§ **Exercise objective**:
Below are records; count the lines in them that hold "axis" and give only the count.

§ **Available records**:
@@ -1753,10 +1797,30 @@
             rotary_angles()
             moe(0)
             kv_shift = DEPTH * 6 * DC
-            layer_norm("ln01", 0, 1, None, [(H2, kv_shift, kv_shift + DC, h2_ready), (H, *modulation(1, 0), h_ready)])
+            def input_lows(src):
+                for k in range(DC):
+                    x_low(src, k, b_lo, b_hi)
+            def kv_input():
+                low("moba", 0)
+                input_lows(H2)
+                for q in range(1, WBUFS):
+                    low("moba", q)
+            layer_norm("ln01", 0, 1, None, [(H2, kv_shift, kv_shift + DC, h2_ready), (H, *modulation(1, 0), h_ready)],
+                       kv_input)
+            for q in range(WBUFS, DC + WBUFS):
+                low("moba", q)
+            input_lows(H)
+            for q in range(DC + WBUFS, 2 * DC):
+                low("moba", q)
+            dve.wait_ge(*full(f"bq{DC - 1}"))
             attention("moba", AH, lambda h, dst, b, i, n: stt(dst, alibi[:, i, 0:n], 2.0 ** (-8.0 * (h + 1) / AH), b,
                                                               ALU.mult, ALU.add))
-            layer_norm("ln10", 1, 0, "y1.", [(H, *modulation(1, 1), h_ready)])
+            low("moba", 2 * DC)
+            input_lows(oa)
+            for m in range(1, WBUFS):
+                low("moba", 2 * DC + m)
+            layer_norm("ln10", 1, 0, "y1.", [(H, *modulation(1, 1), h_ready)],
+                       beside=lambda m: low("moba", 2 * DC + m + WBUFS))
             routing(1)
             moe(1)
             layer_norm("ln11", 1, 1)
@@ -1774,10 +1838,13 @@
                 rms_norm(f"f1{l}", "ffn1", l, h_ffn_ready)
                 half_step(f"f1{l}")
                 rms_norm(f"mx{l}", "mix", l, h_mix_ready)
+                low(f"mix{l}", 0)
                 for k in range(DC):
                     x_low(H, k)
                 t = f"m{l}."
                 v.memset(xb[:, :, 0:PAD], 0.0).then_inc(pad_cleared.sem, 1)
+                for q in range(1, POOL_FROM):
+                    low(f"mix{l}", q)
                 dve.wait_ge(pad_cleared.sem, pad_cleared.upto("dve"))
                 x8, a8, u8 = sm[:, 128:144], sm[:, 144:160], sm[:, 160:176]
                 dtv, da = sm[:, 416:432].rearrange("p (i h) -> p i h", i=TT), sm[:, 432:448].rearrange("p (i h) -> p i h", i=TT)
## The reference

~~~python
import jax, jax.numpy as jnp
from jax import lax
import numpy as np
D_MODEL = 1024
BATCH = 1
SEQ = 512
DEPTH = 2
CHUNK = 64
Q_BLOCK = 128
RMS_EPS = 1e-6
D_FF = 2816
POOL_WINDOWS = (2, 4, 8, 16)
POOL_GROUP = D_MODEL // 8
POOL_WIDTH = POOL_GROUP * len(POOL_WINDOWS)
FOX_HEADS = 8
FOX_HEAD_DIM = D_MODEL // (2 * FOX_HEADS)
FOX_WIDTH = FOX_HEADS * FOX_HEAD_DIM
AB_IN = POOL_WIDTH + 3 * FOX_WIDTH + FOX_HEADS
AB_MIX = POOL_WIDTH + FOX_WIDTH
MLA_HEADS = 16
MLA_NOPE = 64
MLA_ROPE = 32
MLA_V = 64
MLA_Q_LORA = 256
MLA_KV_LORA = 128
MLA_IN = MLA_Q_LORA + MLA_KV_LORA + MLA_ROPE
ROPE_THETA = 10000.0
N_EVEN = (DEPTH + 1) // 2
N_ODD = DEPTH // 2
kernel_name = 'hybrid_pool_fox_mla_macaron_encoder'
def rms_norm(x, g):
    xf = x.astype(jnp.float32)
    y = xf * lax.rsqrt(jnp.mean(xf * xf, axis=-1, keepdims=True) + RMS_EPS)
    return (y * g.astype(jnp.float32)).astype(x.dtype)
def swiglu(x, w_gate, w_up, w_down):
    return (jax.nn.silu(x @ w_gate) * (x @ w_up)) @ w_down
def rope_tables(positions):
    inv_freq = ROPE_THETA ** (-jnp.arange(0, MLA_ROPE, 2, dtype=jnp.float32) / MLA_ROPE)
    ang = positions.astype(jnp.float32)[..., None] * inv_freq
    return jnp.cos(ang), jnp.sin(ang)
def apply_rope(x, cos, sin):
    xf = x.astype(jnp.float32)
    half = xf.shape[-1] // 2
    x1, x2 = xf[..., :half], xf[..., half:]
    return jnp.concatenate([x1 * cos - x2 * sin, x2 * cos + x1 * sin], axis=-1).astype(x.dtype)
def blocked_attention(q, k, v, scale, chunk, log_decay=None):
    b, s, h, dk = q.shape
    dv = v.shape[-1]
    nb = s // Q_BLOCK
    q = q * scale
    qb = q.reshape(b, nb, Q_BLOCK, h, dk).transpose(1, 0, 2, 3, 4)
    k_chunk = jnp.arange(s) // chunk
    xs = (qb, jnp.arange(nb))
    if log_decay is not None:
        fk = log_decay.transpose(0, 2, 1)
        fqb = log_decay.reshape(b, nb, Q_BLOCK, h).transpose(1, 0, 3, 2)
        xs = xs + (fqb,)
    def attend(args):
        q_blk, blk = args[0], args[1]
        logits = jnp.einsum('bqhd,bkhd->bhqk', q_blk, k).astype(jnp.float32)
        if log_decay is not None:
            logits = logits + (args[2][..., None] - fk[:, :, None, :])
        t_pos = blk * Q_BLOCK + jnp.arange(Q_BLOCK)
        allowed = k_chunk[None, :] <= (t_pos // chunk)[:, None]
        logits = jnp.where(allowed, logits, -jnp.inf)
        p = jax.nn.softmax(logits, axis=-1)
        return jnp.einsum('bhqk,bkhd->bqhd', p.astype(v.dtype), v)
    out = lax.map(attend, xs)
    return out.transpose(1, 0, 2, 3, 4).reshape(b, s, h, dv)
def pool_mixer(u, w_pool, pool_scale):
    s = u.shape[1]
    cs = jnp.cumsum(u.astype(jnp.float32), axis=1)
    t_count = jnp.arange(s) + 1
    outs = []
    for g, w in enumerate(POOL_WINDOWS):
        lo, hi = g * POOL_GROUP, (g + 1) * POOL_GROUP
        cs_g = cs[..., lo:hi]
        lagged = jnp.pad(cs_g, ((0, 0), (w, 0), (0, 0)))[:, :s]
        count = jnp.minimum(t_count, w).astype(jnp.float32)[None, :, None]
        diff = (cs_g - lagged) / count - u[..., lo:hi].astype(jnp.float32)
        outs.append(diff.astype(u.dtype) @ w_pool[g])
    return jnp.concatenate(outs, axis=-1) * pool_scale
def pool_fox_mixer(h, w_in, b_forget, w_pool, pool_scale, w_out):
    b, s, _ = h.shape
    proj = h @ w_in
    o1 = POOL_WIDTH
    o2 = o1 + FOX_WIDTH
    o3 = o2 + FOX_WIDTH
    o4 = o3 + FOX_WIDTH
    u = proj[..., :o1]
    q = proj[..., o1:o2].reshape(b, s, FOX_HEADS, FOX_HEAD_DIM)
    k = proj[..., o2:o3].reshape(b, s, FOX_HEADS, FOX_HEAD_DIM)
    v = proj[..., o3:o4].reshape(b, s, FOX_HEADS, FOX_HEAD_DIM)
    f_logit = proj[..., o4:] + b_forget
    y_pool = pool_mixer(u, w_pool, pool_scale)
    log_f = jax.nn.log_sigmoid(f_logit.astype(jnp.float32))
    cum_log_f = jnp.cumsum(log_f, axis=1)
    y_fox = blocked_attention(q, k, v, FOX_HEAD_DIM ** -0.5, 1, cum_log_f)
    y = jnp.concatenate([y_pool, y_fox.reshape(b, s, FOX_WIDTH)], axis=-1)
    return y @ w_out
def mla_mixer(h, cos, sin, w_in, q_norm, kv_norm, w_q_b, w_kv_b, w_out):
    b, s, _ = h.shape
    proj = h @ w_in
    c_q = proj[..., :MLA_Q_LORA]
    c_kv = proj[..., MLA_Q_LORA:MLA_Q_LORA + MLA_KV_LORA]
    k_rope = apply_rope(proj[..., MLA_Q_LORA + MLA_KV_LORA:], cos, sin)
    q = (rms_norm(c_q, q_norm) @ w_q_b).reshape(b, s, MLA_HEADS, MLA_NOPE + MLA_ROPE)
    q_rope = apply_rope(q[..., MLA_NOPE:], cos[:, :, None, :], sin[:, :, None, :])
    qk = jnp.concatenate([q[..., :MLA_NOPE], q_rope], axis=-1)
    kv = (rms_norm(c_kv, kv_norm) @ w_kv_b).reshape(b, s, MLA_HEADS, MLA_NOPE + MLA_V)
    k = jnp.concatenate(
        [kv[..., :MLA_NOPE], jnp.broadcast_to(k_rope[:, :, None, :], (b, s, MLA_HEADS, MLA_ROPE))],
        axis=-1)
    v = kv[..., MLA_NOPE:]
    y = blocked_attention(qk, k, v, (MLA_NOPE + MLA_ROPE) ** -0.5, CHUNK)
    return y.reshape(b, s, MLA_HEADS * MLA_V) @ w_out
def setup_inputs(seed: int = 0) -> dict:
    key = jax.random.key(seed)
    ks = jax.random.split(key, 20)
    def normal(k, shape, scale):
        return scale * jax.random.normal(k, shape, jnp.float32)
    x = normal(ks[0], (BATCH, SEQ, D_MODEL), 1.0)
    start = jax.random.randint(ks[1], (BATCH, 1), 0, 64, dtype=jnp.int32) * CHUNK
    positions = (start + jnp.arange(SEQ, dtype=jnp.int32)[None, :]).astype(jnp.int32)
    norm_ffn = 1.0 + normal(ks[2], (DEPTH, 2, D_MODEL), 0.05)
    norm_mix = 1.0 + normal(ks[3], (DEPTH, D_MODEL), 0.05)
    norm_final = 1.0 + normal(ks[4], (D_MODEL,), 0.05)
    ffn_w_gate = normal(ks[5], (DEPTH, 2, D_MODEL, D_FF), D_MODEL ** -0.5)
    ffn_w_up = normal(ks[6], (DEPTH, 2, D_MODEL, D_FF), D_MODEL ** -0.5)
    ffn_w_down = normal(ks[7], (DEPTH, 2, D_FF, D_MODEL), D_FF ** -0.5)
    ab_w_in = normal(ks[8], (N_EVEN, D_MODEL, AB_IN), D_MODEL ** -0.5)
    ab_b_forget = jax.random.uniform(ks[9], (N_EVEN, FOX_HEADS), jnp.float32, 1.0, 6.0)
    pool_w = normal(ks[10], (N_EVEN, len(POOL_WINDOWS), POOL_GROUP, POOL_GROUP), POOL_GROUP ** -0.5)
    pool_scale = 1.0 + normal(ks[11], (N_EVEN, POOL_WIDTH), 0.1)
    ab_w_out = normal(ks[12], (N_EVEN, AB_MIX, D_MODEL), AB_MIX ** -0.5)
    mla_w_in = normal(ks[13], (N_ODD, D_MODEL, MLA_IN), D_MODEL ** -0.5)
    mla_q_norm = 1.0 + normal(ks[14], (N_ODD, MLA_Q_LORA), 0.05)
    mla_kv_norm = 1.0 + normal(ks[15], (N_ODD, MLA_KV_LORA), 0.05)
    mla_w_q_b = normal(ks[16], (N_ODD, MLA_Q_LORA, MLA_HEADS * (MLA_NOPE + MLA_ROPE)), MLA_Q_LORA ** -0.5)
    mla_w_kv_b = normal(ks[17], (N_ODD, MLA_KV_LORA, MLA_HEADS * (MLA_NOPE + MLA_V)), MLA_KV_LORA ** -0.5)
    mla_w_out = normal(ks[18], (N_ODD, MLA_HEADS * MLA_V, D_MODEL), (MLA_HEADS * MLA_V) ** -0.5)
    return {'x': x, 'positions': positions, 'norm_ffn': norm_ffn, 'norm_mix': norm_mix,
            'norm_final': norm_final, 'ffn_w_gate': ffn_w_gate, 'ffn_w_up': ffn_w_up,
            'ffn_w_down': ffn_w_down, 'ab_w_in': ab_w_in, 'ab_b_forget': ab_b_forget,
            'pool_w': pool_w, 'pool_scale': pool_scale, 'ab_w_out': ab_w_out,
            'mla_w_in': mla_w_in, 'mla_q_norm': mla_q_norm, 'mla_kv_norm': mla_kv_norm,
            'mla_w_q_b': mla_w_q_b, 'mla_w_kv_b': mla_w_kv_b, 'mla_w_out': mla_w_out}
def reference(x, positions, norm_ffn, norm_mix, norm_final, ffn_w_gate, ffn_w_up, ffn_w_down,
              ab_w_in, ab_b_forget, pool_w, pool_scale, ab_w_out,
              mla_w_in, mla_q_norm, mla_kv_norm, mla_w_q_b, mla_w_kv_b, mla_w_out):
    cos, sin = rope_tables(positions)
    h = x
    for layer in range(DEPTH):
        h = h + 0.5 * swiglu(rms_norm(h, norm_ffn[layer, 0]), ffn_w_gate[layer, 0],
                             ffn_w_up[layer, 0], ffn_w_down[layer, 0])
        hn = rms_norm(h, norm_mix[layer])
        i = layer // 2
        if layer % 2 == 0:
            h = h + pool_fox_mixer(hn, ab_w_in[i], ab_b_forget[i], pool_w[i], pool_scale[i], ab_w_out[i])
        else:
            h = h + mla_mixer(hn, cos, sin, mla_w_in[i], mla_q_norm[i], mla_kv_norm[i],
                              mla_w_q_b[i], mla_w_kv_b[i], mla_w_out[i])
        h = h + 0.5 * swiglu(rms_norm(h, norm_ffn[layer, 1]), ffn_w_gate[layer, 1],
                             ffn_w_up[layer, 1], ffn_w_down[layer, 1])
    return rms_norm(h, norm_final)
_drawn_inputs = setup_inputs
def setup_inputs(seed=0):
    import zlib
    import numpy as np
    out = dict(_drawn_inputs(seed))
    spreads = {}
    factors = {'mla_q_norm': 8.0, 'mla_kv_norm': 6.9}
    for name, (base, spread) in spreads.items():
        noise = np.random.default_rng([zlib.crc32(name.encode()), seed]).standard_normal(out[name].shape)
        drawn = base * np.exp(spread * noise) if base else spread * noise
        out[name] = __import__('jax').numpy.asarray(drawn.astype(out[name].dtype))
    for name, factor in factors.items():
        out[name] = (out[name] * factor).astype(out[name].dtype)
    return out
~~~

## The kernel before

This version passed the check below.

§ **Final answer**:
9